▸ Required work: Could you filter the listing for lines with the word "that" and return them?

************

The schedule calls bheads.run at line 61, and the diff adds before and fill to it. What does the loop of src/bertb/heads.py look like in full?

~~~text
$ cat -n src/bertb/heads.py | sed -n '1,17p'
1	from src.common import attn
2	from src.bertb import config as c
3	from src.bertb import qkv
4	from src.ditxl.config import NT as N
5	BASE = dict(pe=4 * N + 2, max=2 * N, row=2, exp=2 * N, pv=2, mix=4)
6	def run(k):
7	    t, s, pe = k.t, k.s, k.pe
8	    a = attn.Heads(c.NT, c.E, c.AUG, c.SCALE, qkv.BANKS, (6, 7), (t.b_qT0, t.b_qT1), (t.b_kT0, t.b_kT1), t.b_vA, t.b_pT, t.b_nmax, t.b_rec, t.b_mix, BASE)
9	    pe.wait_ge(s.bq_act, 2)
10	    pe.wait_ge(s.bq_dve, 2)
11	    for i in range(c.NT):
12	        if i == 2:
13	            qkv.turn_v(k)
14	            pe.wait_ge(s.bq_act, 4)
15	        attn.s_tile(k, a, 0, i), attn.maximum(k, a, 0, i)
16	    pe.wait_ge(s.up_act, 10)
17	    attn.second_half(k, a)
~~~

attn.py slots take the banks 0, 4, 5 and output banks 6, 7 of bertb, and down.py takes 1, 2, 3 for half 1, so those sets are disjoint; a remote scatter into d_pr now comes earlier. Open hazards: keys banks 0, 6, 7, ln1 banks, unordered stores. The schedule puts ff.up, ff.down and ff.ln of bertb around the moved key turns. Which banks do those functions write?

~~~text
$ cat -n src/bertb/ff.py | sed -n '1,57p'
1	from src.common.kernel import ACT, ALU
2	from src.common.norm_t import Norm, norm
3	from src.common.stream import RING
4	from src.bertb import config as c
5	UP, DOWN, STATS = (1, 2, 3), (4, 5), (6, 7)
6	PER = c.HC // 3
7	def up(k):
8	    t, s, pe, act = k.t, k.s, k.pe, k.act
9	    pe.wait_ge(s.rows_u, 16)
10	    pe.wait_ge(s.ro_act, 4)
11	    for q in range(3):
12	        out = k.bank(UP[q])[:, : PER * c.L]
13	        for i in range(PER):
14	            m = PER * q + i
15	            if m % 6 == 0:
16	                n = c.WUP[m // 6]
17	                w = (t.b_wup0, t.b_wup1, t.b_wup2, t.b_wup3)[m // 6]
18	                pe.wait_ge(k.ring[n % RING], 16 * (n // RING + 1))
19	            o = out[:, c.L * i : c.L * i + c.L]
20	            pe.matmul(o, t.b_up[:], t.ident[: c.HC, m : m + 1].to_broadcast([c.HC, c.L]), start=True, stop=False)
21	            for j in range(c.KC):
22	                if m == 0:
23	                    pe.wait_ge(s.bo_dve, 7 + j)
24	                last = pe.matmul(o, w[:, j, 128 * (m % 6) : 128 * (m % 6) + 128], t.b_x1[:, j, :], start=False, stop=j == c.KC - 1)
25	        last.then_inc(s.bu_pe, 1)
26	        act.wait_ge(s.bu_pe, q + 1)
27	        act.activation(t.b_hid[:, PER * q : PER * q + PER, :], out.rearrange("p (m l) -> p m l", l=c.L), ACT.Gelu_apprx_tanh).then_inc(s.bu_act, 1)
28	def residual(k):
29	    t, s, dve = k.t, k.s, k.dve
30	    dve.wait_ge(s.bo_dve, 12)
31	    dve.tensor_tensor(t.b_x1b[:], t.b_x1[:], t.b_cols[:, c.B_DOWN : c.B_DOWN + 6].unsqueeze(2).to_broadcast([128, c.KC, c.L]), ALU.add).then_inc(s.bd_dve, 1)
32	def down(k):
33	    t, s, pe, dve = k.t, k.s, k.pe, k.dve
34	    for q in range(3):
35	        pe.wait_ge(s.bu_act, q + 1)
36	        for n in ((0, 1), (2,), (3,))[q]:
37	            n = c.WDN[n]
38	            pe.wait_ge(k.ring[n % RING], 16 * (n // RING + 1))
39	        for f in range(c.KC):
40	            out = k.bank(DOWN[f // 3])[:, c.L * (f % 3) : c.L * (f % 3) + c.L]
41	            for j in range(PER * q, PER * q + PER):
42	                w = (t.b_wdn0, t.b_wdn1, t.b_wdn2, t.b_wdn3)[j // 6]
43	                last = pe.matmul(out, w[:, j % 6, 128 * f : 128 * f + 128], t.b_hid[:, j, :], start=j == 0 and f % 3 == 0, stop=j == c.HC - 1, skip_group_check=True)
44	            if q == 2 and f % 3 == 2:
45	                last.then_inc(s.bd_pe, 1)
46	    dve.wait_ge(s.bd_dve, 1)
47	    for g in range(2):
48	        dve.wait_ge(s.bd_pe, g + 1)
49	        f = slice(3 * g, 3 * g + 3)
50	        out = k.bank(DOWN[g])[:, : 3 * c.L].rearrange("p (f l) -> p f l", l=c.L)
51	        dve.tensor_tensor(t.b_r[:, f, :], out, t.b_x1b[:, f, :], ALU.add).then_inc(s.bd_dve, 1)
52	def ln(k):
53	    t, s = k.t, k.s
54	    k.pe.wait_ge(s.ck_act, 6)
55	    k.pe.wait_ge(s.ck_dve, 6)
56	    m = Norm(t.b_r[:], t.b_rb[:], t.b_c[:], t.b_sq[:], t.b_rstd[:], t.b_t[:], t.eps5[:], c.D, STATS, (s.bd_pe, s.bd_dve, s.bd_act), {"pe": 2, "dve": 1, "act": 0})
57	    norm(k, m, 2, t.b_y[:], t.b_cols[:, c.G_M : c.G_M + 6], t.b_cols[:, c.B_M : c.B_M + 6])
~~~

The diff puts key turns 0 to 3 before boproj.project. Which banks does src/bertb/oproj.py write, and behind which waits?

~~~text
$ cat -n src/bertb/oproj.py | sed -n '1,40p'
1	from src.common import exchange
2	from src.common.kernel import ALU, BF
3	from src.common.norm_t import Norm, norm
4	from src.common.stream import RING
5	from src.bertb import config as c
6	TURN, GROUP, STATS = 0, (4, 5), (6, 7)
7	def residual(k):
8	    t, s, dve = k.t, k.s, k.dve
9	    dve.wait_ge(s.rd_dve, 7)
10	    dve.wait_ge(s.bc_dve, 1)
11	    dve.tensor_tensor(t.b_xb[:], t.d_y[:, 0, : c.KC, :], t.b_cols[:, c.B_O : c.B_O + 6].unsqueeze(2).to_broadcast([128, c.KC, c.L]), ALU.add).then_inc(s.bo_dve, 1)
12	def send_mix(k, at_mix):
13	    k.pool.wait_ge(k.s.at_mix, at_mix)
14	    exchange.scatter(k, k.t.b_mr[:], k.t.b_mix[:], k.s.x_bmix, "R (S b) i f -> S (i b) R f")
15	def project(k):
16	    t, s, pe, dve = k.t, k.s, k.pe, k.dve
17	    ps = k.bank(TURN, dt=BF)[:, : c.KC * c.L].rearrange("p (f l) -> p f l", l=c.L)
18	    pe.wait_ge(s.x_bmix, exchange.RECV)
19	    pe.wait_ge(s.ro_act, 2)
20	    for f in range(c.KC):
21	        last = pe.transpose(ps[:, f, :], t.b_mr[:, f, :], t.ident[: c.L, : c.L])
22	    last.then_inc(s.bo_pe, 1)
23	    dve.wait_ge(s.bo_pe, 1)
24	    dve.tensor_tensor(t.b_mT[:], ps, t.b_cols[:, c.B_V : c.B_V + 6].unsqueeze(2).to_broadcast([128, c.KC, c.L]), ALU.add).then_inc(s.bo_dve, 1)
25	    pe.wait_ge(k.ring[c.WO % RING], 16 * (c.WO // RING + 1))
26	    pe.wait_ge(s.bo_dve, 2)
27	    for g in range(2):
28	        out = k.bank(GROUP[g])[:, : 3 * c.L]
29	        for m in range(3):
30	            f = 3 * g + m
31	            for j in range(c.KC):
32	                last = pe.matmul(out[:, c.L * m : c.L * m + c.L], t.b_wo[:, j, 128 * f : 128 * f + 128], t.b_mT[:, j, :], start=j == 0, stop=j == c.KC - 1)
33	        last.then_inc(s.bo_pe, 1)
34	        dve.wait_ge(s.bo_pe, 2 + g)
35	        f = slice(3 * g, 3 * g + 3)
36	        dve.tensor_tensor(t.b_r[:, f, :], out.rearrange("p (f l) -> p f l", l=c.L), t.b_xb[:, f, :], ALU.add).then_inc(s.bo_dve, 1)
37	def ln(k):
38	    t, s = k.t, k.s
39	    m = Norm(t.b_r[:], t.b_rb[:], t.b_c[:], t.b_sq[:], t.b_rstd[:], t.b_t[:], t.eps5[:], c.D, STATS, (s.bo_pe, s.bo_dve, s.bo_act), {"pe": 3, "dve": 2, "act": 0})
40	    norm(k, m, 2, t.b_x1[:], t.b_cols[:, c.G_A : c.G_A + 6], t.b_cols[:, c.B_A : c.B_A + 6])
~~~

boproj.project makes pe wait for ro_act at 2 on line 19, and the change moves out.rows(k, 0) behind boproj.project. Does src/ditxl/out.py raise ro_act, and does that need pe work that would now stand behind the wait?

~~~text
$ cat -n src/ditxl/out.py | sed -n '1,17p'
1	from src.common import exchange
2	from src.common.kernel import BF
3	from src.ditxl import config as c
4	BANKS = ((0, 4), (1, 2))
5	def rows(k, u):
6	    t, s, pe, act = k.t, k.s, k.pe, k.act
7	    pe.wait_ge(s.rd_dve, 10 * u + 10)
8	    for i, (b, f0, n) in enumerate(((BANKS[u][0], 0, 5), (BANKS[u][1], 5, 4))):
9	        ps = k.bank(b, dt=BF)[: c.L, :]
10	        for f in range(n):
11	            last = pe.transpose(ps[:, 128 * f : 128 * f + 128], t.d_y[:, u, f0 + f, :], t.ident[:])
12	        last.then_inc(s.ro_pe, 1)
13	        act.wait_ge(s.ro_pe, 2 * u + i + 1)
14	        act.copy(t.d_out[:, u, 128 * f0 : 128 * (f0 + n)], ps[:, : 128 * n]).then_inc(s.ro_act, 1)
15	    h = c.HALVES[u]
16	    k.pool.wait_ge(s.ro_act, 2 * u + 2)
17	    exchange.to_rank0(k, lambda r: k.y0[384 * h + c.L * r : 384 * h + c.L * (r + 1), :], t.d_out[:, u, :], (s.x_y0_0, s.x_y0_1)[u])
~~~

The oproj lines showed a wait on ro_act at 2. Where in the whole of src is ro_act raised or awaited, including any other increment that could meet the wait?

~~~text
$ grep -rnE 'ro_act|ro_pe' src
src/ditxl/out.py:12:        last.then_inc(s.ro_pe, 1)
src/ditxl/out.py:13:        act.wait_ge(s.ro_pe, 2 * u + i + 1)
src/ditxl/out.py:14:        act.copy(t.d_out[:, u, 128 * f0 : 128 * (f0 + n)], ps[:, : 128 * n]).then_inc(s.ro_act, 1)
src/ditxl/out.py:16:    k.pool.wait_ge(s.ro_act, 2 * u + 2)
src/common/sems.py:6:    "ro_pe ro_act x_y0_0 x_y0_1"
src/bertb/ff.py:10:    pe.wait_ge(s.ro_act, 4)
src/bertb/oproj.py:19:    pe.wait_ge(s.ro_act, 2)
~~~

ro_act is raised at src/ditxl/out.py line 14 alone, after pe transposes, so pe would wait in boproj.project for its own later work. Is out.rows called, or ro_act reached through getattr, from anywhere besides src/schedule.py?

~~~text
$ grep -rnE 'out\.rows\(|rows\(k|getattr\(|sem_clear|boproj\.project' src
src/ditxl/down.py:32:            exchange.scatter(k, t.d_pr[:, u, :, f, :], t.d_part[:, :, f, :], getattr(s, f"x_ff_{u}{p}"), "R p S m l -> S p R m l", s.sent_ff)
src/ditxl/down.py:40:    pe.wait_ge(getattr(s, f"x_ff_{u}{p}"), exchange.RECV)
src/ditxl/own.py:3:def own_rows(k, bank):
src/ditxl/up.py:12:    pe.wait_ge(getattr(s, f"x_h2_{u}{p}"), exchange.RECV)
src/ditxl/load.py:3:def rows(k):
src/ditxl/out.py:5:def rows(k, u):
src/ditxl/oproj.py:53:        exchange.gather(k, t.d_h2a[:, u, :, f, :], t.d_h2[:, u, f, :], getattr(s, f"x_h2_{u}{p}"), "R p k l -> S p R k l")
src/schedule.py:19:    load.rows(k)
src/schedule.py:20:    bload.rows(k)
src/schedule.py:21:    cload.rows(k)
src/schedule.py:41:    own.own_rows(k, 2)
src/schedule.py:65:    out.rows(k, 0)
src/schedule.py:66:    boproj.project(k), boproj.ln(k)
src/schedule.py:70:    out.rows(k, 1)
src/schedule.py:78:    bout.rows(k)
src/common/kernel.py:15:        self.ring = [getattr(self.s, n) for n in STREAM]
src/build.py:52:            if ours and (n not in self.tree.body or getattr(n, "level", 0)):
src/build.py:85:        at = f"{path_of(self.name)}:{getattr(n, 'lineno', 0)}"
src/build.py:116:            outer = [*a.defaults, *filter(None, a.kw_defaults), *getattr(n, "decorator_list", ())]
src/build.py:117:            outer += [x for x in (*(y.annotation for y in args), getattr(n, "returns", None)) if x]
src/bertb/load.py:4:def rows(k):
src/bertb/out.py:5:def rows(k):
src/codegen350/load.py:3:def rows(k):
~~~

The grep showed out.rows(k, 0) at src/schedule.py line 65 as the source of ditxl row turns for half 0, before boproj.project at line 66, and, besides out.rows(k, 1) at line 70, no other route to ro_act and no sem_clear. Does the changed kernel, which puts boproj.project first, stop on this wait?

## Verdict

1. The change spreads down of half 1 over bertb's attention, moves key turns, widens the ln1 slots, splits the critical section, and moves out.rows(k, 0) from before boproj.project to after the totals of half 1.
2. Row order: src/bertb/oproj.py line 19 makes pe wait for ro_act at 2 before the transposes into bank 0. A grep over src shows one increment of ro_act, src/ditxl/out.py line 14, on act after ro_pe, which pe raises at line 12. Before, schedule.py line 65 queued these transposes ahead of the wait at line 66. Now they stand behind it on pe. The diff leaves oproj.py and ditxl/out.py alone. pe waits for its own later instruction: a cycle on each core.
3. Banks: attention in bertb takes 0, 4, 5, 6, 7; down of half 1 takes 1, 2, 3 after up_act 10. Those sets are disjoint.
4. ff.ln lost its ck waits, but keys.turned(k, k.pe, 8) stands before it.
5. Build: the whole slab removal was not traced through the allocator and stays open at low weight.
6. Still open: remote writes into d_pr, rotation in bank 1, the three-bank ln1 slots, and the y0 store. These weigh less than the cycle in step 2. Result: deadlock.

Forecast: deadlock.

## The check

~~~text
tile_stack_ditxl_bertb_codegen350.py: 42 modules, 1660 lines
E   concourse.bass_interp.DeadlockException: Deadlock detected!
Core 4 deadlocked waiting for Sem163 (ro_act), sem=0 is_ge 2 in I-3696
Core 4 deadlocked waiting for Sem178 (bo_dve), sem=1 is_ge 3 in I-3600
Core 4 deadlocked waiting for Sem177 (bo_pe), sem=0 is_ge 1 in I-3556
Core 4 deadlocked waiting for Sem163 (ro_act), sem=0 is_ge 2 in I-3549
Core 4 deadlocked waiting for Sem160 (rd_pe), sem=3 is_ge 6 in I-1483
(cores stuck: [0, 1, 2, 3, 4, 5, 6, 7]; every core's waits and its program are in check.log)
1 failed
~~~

************

▸ Answer to this task:
boproj.project makes pe wait for ro_act at 2 on line 19, and the change moves out.rows(k, 0) behind boproj.project. Does src/ditxl/out.py raise ro_act, and does that need pe work that would now stand behind the wait?
The oproj lines showed a wait on ro_act at 2. Where in the whole of src is ro_act raised or awaited, including any other increment that could meet the wait?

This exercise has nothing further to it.